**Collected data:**
[Start of section]

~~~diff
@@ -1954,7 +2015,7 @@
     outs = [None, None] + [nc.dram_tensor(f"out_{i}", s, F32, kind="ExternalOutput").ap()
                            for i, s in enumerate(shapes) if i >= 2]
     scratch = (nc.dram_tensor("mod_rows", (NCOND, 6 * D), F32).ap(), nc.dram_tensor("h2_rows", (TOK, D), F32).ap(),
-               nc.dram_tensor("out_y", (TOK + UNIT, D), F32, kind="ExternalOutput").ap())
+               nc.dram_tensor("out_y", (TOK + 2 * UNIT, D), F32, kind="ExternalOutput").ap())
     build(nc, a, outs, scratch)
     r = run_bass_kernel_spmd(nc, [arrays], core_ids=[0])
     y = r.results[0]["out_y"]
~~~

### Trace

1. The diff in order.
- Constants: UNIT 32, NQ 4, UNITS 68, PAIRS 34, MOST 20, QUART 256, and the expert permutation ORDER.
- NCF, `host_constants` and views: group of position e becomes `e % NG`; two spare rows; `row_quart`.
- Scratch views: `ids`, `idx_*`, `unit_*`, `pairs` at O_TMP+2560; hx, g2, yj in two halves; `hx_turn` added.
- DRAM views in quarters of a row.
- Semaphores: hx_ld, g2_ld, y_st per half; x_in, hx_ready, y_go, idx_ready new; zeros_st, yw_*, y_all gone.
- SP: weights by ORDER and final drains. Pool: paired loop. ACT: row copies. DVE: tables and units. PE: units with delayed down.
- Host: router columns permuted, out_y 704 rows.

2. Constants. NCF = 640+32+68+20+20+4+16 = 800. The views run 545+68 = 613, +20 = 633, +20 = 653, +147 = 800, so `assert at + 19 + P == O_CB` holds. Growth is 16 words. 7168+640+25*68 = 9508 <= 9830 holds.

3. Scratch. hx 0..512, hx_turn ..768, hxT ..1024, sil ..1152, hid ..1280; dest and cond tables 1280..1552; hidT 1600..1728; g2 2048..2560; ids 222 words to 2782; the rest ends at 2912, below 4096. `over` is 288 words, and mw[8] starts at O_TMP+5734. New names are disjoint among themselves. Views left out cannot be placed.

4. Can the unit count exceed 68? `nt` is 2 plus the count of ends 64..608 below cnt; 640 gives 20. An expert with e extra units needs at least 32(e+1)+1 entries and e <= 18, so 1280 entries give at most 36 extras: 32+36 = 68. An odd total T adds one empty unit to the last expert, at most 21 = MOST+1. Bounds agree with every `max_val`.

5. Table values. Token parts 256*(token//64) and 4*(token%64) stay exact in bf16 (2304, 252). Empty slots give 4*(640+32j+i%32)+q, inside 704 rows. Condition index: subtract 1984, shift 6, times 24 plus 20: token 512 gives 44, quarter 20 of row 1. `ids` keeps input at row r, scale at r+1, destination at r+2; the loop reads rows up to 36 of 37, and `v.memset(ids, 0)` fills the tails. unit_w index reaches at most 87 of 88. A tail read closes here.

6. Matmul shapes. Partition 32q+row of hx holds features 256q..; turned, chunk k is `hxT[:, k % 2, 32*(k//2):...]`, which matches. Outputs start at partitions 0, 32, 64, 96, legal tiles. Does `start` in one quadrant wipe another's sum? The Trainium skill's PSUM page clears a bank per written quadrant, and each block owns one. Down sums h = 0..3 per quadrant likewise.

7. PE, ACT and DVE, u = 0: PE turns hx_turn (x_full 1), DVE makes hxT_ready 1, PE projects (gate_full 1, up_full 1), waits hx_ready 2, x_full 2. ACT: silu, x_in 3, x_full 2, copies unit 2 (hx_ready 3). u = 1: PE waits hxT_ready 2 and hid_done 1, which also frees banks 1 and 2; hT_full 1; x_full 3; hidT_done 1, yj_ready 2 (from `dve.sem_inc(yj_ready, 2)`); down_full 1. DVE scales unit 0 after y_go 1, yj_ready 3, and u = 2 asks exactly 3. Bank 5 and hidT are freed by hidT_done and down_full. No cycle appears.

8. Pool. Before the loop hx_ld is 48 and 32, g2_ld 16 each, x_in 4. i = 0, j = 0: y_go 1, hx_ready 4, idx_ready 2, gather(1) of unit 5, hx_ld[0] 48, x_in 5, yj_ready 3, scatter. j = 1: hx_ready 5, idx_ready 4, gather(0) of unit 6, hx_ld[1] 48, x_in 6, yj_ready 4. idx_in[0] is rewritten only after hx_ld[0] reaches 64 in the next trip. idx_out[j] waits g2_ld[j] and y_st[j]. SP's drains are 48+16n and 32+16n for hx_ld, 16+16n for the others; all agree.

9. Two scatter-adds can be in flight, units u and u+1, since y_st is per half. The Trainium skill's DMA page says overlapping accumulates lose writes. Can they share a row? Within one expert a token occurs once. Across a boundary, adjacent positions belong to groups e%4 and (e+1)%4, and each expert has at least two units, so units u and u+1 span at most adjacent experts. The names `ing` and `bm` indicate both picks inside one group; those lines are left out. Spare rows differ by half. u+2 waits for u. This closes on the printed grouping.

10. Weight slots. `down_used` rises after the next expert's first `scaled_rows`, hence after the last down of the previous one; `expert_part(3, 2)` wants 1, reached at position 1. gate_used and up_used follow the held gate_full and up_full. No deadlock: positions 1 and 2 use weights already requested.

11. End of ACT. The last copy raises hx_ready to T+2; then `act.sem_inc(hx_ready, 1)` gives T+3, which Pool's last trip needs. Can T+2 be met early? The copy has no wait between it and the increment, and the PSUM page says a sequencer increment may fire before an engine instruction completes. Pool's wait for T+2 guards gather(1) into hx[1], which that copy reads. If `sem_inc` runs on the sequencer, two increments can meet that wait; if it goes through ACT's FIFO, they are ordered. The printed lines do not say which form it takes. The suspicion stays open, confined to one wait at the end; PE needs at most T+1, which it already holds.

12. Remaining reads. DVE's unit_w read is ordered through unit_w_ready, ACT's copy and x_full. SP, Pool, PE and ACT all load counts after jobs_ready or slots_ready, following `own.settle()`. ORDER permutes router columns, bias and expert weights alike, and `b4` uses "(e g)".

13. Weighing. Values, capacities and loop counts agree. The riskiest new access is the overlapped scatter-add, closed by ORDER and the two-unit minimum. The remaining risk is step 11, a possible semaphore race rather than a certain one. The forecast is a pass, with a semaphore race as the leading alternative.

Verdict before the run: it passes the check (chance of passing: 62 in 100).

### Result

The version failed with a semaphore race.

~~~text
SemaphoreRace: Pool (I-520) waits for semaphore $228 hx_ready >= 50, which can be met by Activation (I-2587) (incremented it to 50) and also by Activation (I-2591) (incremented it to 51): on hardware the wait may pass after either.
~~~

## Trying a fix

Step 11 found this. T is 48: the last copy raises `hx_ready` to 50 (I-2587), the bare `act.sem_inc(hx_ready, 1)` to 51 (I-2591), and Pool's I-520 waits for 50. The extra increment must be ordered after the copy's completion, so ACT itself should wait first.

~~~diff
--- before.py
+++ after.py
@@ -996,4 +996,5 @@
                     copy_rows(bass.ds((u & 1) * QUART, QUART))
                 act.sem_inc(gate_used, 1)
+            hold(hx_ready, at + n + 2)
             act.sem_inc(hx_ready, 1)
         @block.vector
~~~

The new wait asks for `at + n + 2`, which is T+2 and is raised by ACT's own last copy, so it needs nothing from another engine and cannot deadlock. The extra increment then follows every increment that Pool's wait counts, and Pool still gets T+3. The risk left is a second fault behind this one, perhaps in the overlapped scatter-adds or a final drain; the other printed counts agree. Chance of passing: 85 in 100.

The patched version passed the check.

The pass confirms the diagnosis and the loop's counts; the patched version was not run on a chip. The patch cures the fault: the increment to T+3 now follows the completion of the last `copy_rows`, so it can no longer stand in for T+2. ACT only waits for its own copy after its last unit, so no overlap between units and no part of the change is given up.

[End of section]

**Brief:** What you give back should be only the lines of the records above, starting at the line with "9. Two scatter-adds" and ending at the line with "12. Remaining reads.", restated word for word.

**Output below:**
9. Two scatter-adds can be in flight, units u and u+1, since y_st is per half. The Trainium skill's DMA page says overlapping accumulates lose writes. Can they share a row? Within one expert a token occurs once. Across a boundary, adjacent positions belong to groups e%4 and (e+1)%4, and each expert has at least two units, so units u and u+1 span at most adjacent experts. The names `ing` and `bm` indicate both picks inside one group; those lines are left out. Spare rows differ by half. u+2 waits for u. This closes on the printed grouping.

10. Weight slots. `down_used` rises after the next expert's first `scaled_rows`, hence after the last down of the previous one; `expert_part(3, 2)` wants 1, reached at position 1. gate_used and up_used follow the held gate_full and up_full. No deadlock: positions 1 and 2 use weights already requested.

11. End of ACT. The last copy raises hx_ready to T+2; then `act.sem_inc(hx_ready, 1)` gives T+3, which Pool's last trip needs. Can T+2 be met early? The copy has no wait between it and the increment, and the PSUM page says a sequencer increment may fire before an engine instruction completes. Pool's wait for T+2 guards gather(1) into hx[1], which that copy reads. If `sem_inc` runs on the sequencer, two increments can meet that wait; if it goes through ACT's FIFO, they are ordered. The printed lines do not say which form it takes. The suspicion stays open, confined to one wait at the end; PE needs at most T+1, which it already holds.

12. Remaining reads. DVE's unit_w read is ordered through unit_w_ready, ACT's copy and x_full. SP, Pool, PE and ACT all load counts after jobs_ready or slots_ready, following `own.settle()`. ORDER permutes router columns, bias and expert weights alike, and `b4` uses "(e g)".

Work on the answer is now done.